[Start of Attachment]
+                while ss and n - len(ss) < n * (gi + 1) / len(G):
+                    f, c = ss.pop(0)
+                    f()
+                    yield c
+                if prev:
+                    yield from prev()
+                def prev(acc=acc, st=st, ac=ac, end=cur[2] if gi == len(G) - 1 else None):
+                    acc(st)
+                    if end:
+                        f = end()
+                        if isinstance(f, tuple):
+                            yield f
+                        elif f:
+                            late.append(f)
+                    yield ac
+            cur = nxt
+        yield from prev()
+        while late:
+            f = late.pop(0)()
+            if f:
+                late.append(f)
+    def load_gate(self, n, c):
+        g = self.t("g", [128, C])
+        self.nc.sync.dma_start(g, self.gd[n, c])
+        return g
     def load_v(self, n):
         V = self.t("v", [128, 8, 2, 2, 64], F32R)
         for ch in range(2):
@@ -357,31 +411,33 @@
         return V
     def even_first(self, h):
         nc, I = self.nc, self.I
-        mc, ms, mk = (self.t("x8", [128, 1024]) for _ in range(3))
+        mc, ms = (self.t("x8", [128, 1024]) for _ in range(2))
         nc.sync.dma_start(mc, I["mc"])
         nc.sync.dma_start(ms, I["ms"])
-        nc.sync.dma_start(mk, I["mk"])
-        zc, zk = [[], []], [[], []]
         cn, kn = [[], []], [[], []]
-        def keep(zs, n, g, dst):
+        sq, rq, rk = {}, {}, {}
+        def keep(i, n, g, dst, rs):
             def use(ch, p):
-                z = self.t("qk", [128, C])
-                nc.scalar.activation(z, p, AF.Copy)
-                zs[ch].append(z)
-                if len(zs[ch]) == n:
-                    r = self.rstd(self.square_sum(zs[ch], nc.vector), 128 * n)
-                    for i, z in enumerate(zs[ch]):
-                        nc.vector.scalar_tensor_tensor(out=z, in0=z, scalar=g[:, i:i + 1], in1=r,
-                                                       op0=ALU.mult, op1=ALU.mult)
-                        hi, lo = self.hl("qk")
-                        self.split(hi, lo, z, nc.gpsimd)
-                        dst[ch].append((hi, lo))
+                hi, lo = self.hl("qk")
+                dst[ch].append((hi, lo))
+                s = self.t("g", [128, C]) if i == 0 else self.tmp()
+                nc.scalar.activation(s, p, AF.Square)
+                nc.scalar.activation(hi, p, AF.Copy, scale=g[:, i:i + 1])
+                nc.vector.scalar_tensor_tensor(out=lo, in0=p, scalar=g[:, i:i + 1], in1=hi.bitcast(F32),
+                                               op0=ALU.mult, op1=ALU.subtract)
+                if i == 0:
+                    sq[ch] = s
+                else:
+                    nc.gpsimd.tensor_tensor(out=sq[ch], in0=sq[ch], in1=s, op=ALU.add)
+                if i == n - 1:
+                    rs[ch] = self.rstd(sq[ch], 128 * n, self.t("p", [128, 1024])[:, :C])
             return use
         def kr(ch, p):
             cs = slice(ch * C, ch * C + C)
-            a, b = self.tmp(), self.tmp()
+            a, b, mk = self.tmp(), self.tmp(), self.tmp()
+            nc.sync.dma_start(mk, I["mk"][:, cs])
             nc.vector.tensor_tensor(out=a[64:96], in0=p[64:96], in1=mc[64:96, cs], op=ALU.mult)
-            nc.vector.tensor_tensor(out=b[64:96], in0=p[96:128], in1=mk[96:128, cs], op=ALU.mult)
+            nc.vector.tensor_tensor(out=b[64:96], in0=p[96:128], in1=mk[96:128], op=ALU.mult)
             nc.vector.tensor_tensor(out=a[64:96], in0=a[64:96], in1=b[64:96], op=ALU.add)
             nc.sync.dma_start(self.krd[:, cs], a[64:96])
[End of Attachment]
YOUR ASSIGNMENT:
Beginning at the line above with "self.nc.sync.dma_start(g, self.gd[n, c])" and finishing at the line with "for _ in range(3))", return each line exactly and return nothing else.

WRITTEN SOLUTION:
+        self.nc.sync.dma_start(g, self.gd[n, c])
+        return g
     def load_v(self, n):
         V = self.t("v", [128, 8, 2, 2, 64], F32R)
         for ch in range(2):
@@ -357,31 +411,33 @@
         return V
     def even_first(self, h):
         nc, I = self.nc, self.I
-        mc, ms, mk = (self.t("x8", [128, 1024]) for _ in range(3))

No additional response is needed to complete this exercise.